The problem:
Can you quote, word for word, every line from the first line of the records below through the line containing "gathered_in(moe, 1 - j", and nothing else?

Given records:
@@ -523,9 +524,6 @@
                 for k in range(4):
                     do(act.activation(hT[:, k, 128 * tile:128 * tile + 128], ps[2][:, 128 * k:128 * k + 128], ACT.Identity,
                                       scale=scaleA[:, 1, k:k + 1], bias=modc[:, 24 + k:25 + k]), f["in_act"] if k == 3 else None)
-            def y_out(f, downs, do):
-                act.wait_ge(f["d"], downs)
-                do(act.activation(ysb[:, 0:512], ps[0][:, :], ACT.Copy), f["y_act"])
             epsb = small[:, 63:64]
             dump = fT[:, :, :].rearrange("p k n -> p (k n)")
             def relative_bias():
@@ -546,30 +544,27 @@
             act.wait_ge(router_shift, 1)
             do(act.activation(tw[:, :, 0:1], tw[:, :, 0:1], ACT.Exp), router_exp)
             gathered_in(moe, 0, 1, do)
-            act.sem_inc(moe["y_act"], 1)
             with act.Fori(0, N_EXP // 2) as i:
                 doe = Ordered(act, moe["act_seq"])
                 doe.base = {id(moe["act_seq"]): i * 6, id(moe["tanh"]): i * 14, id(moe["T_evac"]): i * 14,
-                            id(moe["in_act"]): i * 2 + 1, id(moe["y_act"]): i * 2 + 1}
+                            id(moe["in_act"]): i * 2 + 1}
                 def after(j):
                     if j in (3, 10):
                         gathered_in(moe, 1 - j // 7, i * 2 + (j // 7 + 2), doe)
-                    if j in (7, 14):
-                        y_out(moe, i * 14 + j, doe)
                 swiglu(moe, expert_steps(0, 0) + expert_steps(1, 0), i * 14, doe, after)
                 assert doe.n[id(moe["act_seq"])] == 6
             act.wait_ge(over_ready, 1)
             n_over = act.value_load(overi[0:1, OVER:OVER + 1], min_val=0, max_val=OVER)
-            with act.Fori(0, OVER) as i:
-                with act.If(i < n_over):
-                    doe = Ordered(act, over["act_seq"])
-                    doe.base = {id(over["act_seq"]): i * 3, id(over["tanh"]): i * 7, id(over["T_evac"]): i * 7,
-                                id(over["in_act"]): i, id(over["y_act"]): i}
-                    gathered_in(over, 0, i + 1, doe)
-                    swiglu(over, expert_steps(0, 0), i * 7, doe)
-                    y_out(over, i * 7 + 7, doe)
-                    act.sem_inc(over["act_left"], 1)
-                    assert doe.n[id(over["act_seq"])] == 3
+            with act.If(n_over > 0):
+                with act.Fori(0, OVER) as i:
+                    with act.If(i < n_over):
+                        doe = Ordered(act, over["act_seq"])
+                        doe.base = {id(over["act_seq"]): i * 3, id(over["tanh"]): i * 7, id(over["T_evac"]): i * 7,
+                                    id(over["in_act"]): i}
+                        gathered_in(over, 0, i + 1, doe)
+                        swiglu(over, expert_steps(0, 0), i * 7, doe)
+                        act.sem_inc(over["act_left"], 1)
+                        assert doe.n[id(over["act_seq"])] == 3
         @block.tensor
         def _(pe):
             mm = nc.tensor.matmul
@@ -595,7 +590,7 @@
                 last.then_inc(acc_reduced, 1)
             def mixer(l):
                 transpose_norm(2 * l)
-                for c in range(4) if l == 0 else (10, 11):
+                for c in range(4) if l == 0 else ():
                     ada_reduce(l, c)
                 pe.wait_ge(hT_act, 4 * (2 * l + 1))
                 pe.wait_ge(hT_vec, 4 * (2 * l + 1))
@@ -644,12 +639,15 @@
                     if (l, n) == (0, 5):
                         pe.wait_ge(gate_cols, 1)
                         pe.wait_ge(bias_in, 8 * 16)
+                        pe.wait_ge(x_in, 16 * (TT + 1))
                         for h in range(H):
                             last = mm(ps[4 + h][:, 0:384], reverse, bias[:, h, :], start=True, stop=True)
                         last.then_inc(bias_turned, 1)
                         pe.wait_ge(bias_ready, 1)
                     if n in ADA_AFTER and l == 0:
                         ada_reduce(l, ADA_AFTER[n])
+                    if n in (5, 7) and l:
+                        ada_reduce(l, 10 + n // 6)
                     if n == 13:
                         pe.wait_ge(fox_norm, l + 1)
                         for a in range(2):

Problem solution:
@@ -523,9 +524,6 @@
                 for k in range(4):
                     do(act.activation(hT[:, k, 128 * tile:128 * tile + 128], ps[2][:, 128 * k:128 * k + 128], ACT.Identity,
                                       scale=scaleA[:, 1, k:k + 1], bias=modc[:, 24 + k:25 + k]), f["in_act"] if k == 3 else None)
-            def y_out(f, downs, do):
-                act.wait_ge(f["d"], downs)
-                do(act.activation(ysb[:, 0:512], ps[0][:, :], ACT.Copy), f["y_act"])
             epsb = small[:, 63:64]
             dump = fT[:, :, :].rearrange("p k n -> p (k n)")
             def relative_bias():
@@ -546,30 +544,27 @@
             act.wait_ge(router_shift, 1)
             do(act.activation(tw[:, :, 0:1], tw[:, :, 0:1], ACT.Exp), router_exp)
             gathered_in(moe, 0, 1, do)
-            act.sem_inc(moe["y_act"], 1)
             with act.Fori(0, N_EXP // 2) as i:
                 doe = Ordered(act, moe["act_seq"])
                 doe.base = {id(moe["act_seq"]): i * 6, id(moe["tanh"]): i * 14, id(moe["T_evac"]): i * 14,
-                            id(moe["in_act"]): i * 2 + 1, id(moe["y_act"]): i * 2 + 1}
+                            id(moe["in_act"]): i * 2 + 1}
                 def after(j):
                     if j in (3, 10):
                         gathered_in(moe, 1 - j // 7, i * 2 + (j // 7 + 2), doe)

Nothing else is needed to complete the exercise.